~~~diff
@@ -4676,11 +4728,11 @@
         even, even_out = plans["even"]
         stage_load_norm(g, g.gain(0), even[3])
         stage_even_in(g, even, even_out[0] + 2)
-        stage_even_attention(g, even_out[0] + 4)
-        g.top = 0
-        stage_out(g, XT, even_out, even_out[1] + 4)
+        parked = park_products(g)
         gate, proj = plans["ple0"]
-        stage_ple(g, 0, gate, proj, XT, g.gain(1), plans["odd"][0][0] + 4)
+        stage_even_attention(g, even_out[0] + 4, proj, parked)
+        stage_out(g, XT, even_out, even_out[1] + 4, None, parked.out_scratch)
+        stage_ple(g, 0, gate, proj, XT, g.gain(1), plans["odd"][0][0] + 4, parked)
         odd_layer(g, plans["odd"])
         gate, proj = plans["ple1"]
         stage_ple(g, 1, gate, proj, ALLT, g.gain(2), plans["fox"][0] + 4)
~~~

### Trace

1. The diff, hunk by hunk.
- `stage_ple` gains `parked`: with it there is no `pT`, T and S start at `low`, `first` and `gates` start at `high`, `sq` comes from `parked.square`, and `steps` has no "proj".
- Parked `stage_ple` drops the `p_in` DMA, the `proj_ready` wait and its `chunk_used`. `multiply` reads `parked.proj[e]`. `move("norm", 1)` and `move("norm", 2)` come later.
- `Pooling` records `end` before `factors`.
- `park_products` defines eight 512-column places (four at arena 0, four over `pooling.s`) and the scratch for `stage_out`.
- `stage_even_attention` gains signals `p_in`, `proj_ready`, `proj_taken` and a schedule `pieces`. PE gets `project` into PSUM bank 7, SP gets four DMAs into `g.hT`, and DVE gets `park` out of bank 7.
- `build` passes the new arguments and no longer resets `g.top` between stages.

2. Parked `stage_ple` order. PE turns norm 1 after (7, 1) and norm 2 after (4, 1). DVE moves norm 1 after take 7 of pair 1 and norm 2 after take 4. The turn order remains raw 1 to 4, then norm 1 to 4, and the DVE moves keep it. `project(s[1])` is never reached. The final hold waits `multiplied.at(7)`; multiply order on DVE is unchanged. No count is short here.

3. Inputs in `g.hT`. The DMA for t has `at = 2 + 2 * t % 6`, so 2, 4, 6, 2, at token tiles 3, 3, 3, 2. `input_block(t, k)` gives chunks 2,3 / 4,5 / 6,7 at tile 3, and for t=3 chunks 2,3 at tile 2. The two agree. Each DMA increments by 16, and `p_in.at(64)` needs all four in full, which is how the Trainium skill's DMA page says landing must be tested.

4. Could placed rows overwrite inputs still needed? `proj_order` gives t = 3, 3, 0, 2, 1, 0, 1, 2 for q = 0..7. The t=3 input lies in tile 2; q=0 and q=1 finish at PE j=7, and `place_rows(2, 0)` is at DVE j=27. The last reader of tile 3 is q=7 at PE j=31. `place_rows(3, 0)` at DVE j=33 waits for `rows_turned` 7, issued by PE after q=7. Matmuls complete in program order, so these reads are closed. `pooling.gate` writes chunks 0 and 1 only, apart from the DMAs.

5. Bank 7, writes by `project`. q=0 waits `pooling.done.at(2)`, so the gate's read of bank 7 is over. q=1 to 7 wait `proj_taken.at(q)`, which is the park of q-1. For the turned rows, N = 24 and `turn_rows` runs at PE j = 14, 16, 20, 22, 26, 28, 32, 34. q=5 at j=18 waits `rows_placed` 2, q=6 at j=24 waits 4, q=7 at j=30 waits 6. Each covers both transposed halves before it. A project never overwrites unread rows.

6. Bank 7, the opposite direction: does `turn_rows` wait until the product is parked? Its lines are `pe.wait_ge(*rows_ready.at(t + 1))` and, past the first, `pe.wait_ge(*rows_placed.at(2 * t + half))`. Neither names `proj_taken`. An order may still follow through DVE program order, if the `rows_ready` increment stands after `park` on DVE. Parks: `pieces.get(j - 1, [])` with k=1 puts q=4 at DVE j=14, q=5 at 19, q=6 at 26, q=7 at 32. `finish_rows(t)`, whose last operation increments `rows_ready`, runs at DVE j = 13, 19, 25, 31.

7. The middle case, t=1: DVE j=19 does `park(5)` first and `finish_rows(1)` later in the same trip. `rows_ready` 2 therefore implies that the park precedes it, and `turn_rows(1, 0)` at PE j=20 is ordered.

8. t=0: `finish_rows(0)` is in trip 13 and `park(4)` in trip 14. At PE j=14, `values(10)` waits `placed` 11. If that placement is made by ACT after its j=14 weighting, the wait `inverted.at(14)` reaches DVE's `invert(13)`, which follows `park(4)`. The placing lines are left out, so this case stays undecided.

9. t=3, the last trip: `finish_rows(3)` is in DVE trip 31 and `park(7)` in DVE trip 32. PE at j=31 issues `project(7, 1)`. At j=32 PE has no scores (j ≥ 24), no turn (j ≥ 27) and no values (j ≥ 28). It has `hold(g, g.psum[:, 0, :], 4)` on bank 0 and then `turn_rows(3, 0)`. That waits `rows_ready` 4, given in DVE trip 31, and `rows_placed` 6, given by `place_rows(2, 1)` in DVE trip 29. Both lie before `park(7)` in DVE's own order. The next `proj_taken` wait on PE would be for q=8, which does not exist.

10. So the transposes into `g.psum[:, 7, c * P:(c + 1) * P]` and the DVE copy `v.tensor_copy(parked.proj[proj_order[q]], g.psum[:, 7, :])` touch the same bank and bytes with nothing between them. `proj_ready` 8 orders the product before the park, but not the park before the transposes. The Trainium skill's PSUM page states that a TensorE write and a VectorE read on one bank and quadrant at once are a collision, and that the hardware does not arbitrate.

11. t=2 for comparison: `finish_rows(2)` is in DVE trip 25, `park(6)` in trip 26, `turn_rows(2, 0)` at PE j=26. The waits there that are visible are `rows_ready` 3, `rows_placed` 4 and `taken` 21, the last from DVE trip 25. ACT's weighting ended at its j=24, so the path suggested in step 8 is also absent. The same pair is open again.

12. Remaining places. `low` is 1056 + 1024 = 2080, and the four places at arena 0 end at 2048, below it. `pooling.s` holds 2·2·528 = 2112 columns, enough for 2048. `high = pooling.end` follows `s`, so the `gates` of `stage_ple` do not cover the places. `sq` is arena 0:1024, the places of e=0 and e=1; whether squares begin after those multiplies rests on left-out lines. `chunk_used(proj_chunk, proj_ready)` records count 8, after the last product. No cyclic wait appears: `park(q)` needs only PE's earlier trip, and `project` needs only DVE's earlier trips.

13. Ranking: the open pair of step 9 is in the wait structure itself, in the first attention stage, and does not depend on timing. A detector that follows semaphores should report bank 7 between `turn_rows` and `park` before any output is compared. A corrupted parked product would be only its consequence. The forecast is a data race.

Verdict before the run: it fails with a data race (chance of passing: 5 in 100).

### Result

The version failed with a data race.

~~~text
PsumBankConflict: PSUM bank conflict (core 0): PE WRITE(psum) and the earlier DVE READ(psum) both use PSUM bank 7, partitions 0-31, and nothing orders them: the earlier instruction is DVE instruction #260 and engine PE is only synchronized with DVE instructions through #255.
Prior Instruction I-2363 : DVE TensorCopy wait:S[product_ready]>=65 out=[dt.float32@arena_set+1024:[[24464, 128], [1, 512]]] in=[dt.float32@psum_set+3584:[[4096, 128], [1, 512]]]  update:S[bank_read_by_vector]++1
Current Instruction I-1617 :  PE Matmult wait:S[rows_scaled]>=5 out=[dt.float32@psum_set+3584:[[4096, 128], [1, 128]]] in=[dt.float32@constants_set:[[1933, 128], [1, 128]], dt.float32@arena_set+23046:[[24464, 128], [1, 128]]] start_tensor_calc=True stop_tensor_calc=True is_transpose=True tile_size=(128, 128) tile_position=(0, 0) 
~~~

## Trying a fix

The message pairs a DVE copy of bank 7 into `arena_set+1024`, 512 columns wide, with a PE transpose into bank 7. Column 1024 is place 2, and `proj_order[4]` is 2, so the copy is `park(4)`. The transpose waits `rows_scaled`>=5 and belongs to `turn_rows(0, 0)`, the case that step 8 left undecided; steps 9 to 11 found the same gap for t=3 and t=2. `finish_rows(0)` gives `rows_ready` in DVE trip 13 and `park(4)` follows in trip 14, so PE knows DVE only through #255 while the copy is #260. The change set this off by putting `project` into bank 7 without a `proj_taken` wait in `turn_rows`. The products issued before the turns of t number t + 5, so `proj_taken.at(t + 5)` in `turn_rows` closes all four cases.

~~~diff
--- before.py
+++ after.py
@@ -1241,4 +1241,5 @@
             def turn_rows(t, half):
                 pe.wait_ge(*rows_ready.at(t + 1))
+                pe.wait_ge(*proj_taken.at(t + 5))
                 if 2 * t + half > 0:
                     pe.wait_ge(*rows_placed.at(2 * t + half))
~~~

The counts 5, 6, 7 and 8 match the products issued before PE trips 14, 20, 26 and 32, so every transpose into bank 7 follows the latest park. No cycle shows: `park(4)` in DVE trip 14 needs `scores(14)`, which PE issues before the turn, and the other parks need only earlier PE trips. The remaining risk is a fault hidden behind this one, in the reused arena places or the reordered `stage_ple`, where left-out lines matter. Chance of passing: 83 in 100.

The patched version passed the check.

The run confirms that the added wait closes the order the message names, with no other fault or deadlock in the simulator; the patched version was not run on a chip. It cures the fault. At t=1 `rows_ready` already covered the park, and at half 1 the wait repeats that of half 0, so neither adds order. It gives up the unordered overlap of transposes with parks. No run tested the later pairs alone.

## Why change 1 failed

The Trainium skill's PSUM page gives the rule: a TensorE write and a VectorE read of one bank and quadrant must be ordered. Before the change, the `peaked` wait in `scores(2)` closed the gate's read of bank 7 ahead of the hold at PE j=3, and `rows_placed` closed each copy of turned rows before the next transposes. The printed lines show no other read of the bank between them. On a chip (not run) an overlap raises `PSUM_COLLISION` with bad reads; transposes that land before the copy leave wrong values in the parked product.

::::

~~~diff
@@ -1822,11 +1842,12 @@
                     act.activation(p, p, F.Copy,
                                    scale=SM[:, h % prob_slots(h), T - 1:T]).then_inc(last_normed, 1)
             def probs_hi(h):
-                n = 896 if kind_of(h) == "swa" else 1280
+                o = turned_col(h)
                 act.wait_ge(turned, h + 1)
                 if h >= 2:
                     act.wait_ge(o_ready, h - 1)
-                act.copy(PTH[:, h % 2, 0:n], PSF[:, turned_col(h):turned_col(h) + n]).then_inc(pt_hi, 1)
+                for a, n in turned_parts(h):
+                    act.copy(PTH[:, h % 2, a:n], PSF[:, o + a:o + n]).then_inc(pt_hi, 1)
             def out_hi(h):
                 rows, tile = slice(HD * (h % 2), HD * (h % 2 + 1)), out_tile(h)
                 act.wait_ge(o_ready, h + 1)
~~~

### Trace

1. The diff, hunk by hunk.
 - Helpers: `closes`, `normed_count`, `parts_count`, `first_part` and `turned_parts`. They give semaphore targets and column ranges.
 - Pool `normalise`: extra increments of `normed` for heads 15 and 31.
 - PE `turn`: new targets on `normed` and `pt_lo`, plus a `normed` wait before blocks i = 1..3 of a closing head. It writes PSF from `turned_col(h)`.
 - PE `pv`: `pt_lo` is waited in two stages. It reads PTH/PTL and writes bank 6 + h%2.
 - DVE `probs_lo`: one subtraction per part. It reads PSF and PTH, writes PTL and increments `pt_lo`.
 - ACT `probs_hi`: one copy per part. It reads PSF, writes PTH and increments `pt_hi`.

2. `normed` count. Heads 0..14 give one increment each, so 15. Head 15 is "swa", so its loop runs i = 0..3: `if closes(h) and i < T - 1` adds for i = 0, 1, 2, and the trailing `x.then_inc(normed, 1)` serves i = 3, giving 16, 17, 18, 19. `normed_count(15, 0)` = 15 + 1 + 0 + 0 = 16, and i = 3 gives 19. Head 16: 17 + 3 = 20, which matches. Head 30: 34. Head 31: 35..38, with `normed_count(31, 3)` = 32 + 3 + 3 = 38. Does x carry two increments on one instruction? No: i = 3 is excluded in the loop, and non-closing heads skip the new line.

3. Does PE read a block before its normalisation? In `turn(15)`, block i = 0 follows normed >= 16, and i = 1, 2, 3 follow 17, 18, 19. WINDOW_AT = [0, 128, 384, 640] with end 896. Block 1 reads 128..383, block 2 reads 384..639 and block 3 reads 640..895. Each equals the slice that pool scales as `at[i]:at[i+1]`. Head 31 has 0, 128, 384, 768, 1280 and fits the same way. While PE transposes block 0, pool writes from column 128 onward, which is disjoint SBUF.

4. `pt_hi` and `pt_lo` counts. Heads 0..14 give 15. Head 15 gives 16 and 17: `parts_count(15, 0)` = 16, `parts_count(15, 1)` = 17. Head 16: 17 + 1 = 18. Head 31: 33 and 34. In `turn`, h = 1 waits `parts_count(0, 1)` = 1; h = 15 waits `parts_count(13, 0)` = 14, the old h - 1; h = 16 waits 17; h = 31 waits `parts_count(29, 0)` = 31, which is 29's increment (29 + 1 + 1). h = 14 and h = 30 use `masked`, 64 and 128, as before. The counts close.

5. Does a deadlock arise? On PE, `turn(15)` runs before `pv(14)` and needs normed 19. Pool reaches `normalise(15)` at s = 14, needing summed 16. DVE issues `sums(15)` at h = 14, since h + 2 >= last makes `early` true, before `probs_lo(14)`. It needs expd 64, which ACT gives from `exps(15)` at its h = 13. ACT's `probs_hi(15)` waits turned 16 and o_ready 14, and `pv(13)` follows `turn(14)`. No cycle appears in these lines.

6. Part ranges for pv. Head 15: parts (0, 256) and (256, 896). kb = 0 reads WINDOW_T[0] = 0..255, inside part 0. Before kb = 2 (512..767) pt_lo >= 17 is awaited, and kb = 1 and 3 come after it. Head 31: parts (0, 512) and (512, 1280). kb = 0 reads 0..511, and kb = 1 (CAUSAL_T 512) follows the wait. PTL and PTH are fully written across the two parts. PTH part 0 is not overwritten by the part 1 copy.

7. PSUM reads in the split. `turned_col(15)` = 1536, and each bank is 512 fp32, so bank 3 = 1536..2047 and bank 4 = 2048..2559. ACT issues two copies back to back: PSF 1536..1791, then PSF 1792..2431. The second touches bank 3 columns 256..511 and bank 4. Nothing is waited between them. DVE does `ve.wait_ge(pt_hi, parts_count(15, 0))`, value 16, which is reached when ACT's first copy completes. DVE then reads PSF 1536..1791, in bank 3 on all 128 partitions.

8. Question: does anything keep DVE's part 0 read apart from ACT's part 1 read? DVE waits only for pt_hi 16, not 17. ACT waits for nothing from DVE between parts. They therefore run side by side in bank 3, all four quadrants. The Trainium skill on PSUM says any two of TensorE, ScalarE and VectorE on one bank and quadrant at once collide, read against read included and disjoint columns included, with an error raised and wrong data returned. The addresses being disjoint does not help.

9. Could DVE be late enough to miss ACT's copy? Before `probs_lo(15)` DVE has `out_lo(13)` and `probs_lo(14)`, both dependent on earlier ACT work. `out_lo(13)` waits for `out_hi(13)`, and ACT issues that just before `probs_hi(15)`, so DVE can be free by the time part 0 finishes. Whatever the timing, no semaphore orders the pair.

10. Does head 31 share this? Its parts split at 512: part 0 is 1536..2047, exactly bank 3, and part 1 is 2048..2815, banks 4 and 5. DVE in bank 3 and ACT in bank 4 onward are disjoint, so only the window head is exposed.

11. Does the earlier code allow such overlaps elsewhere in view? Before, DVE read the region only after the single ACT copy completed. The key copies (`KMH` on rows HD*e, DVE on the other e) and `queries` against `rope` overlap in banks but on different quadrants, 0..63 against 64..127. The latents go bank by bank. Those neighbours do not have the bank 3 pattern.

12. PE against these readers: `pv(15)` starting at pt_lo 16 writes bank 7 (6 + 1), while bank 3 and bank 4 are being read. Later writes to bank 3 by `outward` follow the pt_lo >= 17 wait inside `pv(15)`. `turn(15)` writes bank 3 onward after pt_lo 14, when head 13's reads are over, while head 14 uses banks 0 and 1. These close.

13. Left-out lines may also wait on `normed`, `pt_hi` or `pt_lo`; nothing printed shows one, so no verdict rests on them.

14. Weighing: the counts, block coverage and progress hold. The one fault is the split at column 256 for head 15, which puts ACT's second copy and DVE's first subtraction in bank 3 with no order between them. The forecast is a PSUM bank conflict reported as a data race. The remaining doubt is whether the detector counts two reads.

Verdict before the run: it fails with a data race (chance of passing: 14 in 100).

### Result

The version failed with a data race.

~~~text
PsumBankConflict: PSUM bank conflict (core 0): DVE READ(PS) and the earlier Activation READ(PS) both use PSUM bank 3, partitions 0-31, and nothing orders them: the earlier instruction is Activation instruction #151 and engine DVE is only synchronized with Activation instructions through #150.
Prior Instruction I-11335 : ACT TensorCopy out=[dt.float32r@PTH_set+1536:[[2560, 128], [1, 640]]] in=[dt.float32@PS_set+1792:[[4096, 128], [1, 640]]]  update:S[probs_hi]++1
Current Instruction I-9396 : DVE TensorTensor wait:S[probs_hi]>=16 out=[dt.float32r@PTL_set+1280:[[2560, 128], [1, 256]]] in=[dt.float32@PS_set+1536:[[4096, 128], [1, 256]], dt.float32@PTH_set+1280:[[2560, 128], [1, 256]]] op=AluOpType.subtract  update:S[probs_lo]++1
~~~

::::

Scan the listing above for the line that has "PsumBankConflict: PSUM bank conflict (core 0): PE", then copy exactly from that line through the line that has "Current Instruction I-1617".

PsumBankConflict: PSUM bank conflict (core 0): PE WRITE(psum) and the earlier DVE READ(psum) both use PSUM bank 7, partitions 0-31, and nothing orders them: the earlier instruction is DVE instruction #260 and engine PE is only synchronized with DVE instructions through #255.
Prior Instruction I-2363 : DVE TensorCopy wait:S[product_ready]>=65 out=[dt.float32@arena_set+1024:[[24464, 128], [1, 512]]] in=[dt.float32@psum_set+3584:[[4096, 128], [1, 512]]]  update:S[bank_read_by_vector]++1
Current Instruction I-1617 :  PE Matmult wait:S[rows_scaled]>=5 out=[dt.float32@psum_set+3584:[[4096, 128], [1, 128]]] in=[dt.float32@constants_set:[[1933, 128], [1, 128]], dt.float32@arena_set+23046:[[24464, 128], [1, 128]]] start_tensor_calc=True stop_tensor_calc=True is_transpose=True tile_size=(128, 128) tile_position=(0, 0) 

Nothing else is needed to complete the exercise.